## WORK TO COMPLETE
In the data below, give the number of lines that contain the word "length". Nothing else is needed.

--- START ---

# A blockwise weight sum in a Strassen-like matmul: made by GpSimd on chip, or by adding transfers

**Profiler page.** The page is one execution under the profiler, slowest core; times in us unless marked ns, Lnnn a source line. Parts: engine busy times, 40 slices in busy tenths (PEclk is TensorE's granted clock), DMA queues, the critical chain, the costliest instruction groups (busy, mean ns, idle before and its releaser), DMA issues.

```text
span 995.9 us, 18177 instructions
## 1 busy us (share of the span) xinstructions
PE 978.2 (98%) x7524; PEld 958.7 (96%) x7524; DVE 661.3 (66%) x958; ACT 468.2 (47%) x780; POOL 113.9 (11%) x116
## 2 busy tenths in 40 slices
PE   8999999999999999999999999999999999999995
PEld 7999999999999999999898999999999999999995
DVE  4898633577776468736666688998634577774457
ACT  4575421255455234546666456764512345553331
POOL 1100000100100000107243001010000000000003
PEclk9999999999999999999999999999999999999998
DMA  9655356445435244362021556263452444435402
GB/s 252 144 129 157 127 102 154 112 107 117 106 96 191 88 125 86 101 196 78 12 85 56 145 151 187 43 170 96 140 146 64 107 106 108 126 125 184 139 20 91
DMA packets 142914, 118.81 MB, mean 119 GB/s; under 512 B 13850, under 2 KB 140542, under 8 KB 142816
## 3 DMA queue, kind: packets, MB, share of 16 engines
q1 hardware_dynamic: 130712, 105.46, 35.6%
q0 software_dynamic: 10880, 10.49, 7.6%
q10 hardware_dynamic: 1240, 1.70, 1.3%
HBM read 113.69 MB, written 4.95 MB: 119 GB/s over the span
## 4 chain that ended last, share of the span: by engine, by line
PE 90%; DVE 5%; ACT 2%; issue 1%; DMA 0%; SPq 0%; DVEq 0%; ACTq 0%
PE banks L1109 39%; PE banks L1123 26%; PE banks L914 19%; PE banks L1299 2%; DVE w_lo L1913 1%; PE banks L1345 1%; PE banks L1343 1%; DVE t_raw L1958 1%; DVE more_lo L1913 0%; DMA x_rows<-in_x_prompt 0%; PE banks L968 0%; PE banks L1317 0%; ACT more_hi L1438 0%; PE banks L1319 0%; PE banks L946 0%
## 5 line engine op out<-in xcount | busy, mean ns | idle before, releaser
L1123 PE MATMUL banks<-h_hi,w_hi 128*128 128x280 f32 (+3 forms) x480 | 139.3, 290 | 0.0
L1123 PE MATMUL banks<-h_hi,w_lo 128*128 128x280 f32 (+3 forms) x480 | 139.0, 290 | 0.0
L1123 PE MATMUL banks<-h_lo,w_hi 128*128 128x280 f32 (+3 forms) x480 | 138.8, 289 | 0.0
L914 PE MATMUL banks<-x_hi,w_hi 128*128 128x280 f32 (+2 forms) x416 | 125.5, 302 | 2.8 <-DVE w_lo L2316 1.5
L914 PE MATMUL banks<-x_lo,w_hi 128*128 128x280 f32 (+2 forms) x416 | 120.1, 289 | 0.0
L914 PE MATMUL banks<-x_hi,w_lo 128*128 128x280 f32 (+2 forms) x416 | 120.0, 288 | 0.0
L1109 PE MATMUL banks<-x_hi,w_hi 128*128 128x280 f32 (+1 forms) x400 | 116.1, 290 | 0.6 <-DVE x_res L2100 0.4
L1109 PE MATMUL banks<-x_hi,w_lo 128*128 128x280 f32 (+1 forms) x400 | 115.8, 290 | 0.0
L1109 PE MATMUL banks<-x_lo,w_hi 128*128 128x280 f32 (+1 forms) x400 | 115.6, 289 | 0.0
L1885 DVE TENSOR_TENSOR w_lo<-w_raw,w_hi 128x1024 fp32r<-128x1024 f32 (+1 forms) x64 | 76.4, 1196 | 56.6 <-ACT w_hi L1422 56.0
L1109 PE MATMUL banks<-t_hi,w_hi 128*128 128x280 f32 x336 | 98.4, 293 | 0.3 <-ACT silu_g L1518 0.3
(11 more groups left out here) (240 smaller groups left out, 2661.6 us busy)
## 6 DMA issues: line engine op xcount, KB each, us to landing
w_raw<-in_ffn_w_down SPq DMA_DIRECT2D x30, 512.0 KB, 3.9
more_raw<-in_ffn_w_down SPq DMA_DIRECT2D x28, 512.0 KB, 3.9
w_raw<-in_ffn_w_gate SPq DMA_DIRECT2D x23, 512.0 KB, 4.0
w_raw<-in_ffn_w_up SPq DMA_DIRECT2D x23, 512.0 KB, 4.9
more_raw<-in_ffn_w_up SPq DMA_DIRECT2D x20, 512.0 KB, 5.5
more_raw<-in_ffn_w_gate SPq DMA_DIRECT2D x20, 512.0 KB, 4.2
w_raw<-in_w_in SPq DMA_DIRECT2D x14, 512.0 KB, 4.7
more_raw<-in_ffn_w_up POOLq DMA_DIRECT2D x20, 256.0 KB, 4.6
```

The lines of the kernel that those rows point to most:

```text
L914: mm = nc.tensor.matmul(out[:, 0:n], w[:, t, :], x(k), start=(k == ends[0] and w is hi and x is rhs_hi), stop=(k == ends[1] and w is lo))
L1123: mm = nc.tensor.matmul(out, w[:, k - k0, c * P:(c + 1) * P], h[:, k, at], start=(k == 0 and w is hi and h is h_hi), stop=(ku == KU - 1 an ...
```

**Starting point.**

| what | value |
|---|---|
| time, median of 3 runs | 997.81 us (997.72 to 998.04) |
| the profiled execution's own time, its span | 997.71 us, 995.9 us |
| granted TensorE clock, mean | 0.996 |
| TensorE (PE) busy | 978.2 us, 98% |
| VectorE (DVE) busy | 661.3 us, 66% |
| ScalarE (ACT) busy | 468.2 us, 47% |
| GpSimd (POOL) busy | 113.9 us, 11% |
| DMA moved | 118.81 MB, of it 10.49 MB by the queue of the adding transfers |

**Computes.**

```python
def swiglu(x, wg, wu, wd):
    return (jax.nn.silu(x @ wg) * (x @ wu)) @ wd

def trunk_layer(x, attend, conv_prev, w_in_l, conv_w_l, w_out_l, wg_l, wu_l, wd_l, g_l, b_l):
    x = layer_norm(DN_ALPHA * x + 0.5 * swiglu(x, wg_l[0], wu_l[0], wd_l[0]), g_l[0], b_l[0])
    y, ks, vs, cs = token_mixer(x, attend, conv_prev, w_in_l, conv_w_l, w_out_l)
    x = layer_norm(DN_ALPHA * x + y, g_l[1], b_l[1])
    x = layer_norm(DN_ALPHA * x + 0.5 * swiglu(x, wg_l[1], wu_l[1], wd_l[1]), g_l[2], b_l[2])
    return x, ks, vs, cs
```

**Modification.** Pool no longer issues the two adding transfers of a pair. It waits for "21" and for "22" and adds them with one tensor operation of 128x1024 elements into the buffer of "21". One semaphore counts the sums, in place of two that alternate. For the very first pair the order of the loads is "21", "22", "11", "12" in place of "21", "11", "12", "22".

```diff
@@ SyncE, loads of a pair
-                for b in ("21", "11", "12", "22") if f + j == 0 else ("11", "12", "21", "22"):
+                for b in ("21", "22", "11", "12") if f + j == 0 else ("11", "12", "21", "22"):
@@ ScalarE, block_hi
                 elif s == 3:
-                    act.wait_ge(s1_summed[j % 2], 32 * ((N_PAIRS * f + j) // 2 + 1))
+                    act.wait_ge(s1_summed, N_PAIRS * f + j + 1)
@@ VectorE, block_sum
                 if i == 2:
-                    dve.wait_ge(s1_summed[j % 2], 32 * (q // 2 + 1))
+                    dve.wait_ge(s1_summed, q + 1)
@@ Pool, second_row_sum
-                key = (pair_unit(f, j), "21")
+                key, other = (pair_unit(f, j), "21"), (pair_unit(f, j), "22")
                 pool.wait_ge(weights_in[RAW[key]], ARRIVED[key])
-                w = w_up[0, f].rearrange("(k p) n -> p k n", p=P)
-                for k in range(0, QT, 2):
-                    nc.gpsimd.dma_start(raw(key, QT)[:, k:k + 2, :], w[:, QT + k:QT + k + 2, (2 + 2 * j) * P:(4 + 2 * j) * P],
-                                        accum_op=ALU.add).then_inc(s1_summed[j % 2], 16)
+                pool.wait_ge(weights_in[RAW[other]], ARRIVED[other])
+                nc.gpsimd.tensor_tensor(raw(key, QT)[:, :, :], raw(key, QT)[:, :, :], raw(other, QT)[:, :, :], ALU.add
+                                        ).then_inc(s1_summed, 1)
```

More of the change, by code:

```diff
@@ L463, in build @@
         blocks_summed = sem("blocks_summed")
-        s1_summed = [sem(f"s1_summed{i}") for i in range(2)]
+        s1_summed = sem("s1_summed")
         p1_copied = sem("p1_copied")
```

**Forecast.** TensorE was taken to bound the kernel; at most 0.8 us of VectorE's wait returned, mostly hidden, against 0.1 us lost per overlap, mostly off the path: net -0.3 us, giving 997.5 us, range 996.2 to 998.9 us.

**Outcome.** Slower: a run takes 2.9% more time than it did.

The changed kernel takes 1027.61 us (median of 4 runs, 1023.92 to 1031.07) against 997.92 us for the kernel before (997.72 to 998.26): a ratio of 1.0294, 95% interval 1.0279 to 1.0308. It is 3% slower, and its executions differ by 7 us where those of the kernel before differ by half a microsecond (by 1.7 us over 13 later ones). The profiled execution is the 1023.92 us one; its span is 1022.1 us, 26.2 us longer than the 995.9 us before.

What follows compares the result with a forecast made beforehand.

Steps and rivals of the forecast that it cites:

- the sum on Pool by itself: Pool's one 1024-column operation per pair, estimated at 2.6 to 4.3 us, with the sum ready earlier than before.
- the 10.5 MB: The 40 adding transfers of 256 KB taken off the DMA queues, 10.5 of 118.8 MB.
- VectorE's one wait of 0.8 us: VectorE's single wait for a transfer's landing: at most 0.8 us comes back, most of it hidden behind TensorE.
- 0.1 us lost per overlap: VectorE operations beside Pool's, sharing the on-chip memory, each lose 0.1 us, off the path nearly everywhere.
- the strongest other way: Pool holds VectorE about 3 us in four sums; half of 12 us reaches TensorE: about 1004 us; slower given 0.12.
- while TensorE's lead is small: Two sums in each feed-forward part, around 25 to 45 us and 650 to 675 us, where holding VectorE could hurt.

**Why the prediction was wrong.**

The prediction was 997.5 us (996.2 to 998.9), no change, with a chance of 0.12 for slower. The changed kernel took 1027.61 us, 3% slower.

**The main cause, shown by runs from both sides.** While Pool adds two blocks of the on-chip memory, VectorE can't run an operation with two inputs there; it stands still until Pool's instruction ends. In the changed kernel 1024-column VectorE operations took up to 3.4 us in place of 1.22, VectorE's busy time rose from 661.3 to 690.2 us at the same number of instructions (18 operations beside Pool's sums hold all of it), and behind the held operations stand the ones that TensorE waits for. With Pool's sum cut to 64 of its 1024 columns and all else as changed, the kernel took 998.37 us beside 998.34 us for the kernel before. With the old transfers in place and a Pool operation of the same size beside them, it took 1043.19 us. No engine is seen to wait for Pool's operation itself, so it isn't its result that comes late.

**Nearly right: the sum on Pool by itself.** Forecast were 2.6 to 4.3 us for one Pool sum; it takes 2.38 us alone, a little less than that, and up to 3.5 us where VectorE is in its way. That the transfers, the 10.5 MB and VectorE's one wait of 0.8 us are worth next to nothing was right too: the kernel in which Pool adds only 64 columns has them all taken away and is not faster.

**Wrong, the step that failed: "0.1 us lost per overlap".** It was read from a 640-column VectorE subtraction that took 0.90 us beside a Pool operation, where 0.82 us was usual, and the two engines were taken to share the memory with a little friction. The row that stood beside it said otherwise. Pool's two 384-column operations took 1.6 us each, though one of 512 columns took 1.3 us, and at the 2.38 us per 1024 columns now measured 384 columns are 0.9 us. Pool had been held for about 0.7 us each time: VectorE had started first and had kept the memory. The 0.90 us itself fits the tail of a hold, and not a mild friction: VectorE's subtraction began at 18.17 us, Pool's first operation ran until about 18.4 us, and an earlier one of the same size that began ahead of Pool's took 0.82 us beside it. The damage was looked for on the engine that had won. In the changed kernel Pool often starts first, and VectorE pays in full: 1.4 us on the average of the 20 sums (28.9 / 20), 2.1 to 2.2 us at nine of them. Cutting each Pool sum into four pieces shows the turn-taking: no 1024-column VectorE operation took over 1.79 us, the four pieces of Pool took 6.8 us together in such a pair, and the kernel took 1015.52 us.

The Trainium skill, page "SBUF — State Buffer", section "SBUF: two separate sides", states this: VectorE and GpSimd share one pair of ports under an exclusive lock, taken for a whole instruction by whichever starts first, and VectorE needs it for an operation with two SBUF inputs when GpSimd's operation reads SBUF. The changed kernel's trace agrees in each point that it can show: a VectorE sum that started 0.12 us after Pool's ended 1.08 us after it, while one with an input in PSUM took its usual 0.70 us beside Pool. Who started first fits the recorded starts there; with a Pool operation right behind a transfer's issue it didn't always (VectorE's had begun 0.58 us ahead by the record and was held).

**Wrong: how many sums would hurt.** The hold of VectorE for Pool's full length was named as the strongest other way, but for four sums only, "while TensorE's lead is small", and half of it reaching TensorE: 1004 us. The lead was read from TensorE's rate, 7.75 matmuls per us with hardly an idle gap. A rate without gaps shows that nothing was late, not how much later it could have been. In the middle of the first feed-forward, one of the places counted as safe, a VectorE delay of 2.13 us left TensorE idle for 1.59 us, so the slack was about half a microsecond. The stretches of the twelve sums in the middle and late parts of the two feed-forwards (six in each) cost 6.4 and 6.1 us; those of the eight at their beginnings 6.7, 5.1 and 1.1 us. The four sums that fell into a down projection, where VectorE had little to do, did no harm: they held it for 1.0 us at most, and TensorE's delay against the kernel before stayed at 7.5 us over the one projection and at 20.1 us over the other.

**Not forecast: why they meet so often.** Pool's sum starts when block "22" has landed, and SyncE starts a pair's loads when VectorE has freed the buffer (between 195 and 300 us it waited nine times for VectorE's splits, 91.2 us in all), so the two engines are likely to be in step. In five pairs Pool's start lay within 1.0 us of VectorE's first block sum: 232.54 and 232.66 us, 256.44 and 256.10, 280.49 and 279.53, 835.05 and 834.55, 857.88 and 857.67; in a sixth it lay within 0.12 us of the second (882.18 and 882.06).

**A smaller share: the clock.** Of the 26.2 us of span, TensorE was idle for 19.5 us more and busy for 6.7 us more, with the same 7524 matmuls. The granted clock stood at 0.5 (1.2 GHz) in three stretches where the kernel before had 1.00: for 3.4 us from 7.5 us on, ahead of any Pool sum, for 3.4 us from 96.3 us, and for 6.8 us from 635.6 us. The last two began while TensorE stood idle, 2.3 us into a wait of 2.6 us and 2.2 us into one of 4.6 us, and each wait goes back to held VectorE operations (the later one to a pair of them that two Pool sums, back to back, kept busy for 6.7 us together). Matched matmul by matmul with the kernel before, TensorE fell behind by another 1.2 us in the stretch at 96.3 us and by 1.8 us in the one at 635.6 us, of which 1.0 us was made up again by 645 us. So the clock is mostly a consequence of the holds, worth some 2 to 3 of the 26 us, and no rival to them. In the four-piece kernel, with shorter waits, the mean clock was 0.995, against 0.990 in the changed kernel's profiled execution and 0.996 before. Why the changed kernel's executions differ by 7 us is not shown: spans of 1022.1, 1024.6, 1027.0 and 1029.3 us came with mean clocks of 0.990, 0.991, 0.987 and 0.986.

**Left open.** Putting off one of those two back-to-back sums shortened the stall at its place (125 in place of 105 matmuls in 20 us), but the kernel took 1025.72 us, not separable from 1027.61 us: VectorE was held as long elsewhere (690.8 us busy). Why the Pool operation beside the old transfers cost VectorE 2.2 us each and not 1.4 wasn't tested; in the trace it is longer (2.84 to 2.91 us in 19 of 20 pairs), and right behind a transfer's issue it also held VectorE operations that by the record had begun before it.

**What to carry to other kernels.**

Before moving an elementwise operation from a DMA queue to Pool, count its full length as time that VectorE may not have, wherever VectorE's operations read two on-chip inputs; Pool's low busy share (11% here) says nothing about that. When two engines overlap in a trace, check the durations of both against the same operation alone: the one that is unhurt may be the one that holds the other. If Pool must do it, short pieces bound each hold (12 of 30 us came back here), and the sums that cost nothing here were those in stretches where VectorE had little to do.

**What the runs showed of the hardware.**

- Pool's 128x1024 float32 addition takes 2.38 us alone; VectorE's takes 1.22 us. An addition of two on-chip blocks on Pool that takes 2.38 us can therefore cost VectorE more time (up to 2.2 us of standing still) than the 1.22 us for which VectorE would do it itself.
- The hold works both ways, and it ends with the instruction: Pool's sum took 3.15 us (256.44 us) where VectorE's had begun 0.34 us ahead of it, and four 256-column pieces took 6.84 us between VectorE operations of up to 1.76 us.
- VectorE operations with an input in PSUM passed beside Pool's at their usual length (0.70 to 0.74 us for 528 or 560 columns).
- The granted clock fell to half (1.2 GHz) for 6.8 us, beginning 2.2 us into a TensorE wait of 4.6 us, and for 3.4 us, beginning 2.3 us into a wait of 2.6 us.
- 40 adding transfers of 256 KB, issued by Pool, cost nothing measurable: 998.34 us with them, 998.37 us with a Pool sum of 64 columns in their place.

--- END ---

## TASK SOLUTION
3